How many lines in the material below include the word "next"? Give only the number.
---*---
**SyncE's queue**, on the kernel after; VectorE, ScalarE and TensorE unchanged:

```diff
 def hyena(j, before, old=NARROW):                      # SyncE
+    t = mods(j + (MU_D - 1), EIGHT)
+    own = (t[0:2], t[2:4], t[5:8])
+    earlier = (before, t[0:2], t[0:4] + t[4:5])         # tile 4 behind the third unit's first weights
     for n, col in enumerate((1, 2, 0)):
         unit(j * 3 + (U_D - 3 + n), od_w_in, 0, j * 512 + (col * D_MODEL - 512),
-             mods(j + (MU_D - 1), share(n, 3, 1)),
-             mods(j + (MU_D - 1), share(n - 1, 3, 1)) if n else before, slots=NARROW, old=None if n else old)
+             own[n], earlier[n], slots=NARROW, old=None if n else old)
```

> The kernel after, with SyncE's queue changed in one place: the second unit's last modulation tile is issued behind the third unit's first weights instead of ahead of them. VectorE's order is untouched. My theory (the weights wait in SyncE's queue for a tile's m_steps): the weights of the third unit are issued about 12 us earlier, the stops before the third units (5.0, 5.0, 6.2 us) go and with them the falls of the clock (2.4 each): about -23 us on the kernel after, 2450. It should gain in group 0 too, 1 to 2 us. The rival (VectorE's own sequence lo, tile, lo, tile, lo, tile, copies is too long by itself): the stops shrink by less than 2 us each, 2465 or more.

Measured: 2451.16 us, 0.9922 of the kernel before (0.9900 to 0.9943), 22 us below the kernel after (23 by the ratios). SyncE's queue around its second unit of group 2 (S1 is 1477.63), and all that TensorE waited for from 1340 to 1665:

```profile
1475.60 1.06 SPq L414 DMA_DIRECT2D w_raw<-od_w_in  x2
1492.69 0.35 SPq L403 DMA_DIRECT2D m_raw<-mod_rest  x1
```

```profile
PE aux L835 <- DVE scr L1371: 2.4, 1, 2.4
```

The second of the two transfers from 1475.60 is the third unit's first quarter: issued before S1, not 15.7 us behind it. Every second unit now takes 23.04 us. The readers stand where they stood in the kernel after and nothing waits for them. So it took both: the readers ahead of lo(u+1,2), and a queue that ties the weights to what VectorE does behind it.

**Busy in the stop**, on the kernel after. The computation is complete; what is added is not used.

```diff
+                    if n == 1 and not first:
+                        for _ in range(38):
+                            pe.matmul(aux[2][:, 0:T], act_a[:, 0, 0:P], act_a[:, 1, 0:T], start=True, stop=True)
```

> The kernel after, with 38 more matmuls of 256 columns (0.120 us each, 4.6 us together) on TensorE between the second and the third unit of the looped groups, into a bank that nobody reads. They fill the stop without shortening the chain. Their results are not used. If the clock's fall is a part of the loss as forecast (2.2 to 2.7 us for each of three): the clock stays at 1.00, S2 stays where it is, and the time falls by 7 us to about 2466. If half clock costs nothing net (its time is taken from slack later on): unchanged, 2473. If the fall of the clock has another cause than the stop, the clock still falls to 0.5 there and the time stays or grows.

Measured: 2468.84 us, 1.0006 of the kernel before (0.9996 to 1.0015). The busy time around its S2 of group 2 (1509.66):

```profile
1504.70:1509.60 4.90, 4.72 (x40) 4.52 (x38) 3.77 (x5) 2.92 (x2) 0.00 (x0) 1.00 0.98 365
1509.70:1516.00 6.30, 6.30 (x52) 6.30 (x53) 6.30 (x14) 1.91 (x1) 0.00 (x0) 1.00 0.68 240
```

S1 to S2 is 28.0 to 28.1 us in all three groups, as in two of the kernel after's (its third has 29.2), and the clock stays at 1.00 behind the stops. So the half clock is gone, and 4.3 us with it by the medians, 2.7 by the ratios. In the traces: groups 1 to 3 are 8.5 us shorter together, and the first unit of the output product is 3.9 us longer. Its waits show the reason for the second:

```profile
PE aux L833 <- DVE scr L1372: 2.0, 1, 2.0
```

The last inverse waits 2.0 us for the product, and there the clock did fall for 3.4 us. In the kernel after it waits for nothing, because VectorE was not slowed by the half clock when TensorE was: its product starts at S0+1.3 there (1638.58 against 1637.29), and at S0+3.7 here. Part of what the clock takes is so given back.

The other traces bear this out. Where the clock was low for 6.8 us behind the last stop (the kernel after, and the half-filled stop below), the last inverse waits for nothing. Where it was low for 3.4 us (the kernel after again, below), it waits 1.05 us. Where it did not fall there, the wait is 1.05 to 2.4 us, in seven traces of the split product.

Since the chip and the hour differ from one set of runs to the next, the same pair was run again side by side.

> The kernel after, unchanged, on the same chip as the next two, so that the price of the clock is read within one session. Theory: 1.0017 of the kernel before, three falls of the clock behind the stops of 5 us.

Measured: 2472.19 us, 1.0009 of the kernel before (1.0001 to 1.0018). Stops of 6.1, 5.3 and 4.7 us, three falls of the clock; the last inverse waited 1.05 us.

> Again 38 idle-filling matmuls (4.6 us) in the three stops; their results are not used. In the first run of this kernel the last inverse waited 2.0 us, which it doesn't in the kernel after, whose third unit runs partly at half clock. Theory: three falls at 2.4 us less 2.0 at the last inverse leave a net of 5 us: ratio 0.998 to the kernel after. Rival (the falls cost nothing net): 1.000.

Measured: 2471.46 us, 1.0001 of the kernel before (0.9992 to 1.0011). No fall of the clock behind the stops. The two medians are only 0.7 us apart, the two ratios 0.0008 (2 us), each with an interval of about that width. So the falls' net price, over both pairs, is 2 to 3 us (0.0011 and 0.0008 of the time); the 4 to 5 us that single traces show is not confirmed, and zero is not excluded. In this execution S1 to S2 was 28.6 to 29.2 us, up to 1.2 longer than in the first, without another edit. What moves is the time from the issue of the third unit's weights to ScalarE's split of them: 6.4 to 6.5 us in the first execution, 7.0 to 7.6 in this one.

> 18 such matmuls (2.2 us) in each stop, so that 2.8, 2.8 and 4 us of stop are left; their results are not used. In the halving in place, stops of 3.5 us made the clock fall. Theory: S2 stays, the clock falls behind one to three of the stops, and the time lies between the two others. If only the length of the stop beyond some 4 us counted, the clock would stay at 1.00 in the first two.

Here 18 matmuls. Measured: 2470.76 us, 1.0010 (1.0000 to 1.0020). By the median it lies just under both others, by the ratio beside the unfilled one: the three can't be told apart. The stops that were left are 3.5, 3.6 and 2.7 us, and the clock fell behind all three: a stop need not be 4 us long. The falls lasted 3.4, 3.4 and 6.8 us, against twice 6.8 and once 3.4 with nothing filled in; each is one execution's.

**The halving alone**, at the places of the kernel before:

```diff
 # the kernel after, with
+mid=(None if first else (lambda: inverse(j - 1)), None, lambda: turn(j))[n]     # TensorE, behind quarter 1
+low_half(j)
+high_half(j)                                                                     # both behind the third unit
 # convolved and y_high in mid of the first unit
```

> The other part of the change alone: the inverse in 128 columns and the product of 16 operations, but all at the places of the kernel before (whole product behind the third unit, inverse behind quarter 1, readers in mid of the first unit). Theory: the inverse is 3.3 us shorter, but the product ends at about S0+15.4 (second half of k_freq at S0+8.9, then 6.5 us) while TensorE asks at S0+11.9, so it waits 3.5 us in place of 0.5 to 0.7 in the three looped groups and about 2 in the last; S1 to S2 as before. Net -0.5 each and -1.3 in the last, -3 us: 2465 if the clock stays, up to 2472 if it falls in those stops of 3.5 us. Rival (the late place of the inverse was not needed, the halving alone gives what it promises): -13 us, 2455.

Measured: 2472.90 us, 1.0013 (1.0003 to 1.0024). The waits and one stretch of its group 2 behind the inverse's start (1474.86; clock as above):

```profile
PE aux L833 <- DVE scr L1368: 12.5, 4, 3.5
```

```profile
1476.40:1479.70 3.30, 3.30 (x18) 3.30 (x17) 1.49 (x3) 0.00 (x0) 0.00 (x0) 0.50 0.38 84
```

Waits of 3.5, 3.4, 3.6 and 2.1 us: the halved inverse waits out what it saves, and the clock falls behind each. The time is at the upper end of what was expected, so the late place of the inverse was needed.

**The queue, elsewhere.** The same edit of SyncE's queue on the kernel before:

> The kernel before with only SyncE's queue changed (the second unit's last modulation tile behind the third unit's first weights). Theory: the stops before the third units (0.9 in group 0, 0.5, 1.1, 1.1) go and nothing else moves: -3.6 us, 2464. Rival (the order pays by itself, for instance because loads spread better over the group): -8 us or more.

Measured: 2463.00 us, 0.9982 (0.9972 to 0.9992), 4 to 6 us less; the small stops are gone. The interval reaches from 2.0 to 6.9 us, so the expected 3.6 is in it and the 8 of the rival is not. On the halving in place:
---*---
# Answer:
2